§ DIRECTIONS
Once you find the line with "if 1 <= k and" in the data that follows, repeat it and every line after it exactly, through the line with "A. it passes".

(Source records)
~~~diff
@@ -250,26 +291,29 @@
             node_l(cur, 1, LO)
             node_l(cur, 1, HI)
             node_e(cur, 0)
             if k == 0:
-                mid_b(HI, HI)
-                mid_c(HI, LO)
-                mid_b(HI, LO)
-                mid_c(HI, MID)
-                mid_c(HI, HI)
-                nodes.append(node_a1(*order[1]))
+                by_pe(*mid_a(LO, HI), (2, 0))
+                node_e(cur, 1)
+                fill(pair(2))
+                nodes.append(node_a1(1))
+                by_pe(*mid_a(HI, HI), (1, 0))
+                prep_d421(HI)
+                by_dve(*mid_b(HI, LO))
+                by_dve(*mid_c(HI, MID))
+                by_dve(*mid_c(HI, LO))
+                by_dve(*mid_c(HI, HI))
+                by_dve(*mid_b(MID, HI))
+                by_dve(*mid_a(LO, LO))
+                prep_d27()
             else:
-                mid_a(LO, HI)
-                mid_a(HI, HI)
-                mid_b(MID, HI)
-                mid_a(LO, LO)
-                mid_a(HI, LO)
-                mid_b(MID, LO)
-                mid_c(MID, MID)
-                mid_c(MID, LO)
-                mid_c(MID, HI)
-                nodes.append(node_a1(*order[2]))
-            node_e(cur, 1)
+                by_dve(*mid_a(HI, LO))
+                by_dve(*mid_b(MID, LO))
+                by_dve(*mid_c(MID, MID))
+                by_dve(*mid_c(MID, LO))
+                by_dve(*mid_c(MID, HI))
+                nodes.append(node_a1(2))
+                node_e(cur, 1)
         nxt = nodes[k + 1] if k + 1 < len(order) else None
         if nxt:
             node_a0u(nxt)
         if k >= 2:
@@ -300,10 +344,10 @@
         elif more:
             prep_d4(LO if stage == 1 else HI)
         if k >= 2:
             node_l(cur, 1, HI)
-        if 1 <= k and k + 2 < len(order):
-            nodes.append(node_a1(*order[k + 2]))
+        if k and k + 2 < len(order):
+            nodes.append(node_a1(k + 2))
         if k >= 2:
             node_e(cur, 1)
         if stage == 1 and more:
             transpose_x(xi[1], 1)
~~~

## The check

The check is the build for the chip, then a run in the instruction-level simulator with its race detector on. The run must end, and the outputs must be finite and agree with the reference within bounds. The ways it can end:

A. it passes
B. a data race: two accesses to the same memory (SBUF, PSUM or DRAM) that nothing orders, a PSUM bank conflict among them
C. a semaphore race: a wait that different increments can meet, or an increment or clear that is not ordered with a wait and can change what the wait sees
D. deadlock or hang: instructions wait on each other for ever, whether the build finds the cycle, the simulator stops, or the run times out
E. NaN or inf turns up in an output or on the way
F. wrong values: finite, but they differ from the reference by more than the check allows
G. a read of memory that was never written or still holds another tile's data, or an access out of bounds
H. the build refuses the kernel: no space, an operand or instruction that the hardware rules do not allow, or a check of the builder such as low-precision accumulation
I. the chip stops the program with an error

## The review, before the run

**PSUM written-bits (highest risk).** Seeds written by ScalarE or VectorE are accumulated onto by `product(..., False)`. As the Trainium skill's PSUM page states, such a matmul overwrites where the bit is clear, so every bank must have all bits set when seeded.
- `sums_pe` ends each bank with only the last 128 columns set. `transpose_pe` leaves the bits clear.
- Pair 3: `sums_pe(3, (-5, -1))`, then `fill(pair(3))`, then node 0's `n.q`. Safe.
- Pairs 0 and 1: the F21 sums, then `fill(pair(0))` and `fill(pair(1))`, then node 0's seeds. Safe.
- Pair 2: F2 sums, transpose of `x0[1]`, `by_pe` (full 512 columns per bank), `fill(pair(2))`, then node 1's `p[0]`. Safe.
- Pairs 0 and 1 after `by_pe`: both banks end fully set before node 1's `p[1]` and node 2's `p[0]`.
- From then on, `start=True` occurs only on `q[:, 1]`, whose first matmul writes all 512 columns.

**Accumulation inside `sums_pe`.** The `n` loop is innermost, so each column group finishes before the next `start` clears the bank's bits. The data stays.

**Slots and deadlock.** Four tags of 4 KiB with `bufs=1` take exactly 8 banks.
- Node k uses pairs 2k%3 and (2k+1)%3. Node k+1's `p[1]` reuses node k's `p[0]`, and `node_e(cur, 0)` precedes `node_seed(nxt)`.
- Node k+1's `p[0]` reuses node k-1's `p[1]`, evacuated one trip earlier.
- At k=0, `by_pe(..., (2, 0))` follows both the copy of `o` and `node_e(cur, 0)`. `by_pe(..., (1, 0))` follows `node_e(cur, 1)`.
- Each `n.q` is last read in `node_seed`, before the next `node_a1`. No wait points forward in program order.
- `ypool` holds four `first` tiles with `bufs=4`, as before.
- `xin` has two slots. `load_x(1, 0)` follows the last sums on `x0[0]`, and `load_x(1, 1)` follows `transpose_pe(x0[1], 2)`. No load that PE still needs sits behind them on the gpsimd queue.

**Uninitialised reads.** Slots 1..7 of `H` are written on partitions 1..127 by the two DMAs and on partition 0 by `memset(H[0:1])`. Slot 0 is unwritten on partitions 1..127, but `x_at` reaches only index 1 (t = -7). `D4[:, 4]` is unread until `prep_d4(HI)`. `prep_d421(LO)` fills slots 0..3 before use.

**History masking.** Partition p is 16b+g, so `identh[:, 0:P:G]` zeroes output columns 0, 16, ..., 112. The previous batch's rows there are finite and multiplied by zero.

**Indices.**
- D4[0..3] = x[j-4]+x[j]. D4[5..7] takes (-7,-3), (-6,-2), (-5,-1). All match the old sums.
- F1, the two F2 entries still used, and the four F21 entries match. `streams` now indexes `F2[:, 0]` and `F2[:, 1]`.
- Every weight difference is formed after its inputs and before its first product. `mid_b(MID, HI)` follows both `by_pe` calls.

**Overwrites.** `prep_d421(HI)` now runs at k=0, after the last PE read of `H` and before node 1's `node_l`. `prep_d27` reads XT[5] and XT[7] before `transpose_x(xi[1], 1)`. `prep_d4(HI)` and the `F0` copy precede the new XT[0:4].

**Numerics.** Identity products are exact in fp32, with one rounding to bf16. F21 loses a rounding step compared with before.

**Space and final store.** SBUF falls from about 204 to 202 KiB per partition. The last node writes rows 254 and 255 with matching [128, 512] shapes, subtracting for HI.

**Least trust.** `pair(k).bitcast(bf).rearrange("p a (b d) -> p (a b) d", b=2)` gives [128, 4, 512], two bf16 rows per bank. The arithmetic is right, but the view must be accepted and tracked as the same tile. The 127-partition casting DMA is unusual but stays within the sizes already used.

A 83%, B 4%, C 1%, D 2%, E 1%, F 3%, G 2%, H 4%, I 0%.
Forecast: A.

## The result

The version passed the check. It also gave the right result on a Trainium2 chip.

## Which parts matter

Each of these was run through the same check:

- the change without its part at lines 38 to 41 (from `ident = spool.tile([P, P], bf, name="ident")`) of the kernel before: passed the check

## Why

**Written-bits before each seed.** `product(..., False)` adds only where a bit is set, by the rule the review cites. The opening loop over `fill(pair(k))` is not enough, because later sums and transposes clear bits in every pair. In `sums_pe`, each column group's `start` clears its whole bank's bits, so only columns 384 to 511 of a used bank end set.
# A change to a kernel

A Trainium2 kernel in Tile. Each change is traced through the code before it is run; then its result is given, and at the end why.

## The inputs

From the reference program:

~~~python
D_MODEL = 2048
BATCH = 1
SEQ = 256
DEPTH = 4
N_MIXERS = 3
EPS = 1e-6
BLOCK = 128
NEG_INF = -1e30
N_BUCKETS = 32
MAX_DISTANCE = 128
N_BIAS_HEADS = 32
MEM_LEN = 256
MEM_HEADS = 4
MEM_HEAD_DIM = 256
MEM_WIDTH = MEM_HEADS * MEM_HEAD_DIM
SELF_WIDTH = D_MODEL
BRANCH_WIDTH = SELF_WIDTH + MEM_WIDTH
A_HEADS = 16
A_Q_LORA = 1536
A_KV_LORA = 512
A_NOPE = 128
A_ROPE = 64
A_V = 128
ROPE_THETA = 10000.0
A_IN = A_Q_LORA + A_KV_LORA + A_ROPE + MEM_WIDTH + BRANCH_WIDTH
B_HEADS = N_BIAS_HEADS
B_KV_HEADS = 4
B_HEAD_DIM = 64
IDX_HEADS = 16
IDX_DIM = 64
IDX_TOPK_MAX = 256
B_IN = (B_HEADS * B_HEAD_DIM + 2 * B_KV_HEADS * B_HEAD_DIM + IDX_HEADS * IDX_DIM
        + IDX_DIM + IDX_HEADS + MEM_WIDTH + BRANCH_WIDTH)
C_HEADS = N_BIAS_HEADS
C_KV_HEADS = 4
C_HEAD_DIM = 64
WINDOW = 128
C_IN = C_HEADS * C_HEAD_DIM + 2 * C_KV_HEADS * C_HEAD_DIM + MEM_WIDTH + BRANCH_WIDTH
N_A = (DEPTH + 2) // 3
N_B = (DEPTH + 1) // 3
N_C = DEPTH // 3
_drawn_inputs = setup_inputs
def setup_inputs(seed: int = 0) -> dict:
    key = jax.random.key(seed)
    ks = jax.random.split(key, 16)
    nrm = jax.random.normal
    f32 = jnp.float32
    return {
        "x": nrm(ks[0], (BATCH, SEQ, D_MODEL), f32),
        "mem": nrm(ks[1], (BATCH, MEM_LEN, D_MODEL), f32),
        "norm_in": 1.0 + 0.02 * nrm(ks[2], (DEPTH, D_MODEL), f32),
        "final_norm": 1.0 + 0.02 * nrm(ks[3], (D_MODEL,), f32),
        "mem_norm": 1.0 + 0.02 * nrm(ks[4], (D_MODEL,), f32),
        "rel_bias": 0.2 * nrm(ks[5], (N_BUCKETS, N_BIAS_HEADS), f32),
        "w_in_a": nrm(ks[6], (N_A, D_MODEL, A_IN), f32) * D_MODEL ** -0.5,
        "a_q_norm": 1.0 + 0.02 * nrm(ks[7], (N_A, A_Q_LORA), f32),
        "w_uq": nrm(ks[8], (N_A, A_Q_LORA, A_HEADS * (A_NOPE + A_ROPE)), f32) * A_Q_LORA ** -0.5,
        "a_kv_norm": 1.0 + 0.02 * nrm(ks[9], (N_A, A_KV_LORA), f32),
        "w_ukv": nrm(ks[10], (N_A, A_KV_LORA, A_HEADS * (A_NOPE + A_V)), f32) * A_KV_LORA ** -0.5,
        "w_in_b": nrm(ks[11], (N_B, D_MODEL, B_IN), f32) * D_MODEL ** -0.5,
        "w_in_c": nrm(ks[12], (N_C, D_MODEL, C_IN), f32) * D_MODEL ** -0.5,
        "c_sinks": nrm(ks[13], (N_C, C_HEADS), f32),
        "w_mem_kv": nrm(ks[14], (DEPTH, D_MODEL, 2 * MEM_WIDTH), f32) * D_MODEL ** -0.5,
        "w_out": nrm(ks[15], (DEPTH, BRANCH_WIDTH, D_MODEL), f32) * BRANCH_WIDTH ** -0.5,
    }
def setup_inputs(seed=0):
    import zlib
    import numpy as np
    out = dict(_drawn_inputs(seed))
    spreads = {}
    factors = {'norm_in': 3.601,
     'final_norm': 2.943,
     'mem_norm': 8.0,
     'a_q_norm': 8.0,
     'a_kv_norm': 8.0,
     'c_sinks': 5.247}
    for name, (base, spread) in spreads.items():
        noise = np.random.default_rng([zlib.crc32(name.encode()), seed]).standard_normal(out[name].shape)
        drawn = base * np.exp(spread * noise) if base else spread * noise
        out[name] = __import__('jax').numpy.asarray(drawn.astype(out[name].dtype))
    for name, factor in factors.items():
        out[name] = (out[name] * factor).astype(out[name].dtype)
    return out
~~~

§ SOLUTION TO THIS TASK
-        if 1 <= k and k + 2 < len(order):
-            nodes.append(node_a1(*order[k + 2]))
+        if k and k + 2 < len(order):
+            nodes.append(node_a1(k + 2))
         if k >= 2:
             node_e(cur, 1)
         if stage == 1 and more:
             transpose_x(xi[1], 1)
~~~

## The check

The check is the build for the chip, then a run in the instruction-level simulator with its race detector on. The run must end, and the outputs must be finite and agree with the reference within bounds. The ways it can end:

A. it passes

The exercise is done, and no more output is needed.